Stored dataset items
◆ ◆ ◆ ◆ ◆ ◆ ◆

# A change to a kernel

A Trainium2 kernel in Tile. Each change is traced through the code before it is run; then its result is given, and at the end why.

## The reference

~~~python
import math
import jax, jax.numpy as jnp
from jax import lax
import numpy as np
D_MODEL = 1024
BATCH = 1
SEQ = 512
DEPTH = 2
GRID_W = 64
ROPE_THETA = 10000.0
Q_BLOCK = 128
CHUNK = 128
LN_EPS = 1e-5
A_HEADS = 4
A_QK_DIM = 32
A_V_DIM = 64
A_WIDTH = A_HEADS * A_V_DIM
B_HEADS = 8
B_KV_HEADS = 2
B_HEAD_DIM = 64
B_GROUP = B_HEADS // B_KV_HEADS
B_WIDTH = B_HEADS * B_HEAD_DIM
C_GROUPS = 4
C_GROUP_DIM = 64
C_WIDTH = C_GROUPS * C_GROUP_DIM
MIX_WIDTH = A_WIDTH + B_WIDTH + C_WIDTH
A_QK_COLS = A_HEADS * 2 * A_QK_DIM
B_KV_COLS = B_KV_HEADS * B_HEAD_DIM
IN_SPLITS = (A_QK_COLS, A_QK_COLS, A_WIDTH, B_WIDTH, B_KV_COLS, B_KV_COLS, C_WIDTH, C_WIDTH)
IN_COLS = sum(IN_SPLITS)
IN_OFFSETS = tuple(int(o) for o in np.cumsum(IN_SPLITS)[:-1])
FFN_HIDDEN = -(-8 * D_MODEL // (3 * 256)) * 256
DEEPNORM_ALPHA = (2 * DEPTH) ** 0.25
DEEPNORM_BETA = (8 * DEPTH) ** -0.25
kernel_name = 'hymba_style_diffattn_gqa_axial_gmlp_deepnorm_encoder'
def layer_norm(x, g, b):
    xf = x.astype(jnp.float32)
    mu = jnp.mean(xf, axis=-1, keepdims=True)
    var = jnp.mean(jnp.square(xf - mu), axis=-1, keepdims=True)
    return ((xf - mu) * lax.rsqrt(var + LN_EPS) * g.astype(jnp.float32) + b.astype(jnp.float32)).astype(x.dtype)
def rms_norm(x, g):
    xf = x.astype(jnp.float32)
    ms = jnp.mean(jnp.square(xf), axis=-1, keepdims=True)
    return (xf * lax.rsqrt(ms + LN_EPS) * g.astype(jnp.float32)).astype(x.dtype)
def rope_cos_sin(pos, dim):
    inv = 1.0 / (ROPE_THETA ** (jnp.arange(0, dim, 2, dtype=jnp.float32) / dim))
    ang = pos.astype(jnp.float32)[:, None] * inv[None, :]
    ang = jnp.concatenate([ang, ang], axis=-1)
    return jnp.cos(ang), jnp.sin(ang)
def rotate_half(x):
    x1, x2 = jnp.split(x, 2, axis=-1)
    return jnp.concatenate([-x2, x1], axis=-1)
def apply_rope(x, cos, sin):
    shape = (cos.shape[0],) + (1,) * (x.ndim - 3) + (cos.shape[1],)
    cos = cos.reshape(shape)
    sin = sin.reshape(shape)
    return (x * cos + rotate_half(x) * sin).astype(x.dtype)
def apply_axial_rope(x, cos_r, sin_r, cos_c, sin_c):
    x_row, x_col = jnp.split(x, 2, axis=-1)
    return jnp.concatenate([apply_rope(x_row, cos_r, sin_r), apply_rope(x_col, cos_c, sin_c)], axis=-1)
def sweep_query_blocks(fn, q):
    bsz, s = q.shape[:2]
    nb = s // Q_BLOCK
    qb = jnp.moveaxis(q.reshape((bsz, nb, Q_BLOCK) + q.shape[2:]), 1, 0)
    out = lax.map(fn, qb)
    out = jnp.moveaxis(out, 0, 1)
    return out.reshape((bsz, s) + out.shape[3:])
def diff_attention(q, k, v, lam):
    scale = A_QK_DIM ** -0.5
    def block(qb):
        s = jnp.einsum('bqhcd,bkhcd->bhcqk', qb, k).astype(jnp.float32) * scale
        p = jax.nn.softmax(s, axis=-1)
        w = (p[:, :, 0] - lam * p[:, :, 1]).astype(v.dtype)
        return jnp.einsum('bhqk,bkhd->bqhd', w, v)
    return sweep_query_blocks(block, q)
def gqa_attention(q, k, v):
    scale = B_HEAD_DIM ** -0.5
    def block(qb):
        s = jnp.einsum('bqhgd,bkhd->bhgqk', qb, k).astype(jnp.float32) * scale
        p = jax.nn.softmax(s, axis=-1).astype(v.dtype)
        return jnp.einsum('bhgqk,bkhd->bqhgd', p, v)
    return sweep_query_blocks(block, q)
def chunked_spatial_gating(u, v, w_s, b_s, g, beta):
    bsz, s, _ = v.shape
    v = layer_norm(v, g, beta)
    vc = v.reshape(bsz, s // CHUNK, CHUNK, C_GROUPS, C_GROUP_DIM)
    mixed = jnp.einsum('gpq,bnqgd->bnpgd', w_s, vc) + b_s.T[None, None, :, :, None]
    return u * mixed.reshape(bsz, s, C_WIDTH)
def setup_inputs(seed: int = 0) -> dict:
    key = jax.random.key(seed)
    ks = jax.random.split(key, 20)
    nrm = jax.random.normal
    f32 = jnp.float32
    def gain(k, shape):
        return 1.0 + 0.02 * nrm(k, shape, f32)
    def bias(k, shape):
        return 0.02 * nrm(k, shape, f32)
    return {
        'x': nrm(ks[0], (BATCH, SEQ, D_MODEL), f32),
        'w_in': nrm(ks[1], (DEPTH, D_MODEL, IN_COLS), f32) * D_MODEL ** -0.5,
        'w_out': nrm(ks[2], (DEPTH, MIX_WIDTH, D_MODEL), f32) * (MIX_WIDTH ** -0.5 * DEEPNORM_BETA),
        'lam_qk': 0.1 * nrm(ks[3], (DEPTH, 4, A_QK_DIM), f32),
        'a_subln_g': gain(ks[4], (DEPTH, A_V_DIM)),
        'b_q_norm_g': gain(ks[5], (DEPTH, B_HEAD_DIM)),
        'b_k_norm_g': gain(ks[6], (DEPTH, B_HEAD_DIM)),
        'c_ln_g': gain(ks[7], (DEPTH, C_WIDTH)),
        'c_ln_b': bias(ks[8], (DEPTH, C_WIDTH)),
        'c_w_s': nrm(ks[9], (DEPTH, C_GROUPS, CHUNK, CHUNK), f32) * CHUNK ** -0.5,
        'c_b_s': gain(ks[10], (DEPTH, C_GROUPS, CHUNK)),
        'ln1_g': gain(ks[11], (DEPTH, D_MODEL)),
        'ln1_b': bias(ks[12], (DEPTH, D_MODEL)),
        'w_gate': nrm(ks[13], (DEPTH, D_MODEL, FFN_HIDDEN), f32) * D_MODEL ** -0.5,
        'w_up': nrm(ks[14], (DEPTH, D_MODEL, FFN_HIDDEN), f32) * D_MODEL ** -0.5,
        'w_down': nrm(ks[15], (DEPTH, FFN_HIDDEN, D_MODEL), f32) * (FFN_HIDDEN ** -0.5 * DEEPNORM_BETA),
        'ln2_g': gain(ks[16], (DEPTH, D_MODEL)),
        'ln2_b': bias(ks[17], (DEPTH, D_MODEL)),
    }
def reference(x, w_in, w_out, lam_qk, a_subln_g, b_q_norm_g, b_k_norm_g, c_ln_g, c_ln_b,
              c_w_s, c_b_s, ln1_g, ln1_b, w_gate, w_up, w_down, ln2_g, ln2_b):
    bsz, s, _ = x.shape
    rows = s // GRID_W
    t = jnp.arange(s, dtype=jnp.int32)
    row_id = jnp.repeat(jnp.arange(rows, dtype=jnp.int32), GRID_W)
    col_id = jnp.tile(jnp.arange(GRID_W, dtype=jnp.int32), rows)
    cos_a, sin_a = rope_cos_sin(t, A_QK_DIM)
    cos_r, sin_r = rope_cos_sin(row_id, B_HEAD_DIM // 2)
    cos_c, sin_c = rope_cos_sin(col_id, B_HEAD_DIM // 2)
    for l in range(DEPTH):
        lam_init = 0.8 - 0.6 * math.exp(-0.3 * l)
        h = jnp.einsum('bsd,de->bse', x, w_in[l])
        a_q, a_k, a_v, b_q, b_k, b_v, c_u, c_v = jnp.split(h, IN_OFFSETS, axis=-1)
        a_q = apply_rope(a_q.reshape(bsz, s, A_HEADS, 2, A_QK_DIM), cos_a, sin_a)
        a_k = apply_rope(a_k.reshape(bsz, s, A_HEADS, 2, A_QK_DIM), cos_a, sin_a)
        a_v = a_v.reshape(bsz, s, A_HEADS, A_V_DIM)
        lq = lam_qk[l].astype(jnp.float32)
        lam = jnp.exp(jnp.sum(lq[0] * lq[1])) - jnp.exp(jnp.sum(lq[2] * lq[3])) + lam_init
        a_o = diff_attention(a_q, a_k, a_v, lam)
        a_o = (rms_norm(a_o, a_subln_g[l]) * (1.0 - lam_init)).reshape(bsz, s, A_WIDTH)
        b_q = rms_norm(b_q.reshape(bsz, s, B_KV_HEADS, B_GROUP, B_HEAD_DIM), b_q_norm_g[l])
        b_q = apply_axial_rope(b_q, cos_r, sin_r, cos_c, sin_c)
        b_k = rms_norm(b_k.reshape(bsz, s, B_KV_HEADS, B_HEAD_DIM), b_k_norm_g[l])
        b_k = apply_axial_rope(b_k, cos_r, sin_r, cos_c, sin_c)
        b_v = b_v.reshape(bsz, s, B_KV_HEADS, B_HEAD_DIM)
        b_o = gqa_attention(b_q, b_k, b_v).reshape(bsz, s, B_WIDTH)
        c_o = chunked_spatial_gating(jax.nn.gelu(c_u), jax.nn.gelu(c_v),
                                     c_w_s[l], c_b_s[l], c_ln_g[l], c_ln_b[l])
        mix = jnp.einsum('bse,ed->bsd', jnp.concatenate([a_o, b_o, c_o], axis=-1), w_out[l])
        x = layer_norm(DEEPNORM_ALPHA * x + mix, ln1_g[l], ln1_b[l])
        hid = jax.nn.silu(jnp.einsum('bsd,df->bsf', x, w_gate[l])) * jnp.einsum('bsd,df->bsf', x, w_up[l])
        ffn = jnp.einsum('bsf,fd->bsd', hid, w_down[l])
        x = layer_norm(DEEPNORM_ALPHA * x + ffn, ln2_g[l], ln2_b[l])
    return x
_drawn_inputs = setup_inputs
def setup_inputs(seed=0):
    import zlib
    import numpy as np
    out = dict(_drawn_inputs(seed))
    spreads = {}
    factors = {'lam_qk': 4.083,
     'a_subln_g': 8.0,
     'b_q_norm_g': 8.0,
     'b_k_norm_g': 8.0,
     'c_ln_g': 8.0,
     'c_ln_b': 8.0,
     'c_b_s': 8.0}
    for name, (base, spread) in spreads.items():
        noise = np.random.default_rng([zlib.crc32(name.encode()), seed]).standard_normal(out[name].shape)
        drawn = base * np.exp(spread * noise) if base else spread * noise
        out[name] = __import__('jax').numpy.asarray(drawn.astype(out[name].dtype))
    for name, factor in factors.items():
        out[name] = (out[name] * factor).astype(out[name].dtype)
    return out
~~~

◆ ◆ ◆ ◆ ◆ ◆ ◆

# Assignment
Reproduce verbatim the lines above, from the line with "bsz, s, _ = x.shape" through the line with "b_o = gqa_attention(b_q, b_k, b_v).reshape(bsz, s, B_WIDTH)".

# Answer box
    bsz, s, _ = x.shape
    rows = s // GRID_W
    t = jnp.arange(s, dtype=jnp.int32)
    row_id = jnp.repeat(jnp.arange(rows, dtype=jnp.int32), GRID_W)
    col_id = jnp.tile(jnp.arange(GRID_W, dtype=jnp.int32), rows)
    cos_a, sin_a = rope_cos_sin(t, A_QK_DIM)
    cos_r, sin_r = rope_cos_sin(row_id, B_HEAD_DIM // 2)
    cos_c, sin_c = rope_cos_sin(col_id, B_HEAD_DIM // 2)
    for l in range(DEPTH):
        lam_init = 0.8 - 0.6 * math.exp(-0.3 * l)
        h = jnp.einsum('bsd,de->bse', x, w_in[l])
        a_q, a_k, a_v, b_q, b_k, b_v, c_u, c_v = jnp.split(h, IN_OFFSETS, axis=-1)
        a_q = apply_rope(a_q.reshape(bsz, s, A_HEADS, 2, A_QK_DIM), cos_a, sin_a)
        a_k = apply_rope(a_k.reshape(bsz, s, A_HEADS, 2, A_QK_DIM), cos_a, sin_a)
        a_v = a_v.reshape(bsz, s, A_HEADS, A_V_DIM)
        lq = lam_qk[l].astype(jnp.float32)
        lam = jnp.exp(jnp.sum(lq[0] * lq[1])) - jnp.exp(jnp.sum(lq[2] * lq[3])) + lam_init
        a_o = diff_attention(a_q, a_k, a_v, lam)
        a_o = (rms_norm(a_o, a_subln_g[l]) * (1.0 - lam_init)).reshape(bsz, s, A_WIDTH)
        b_q = rms_norm(b_q.reshape(bsz, s, B_KV_HEADS, B_GROUP, B_HEAD_DIM), b_q_norm_g[l])
        b_q = apply_axial_rope(b_q, cos_r, sin_r, cos_c, sin_c)
        b_k = rms_norm(b_k.reshape(bsz, s, B_KV_HEADS, B_HEAD_DIM), b_k_norm_g[l])
        b_k = apply_axial_rope(b_k, cos_r, sin_r, cos_c, sin_c)
        b_v = b_v.reshape(bsz, s, B_KV_HEADS, B_HEAD_DIM)
        b_o = gqa_attention(b_q, b_k, b_v).reshape(bsz, s, B_WIDTH)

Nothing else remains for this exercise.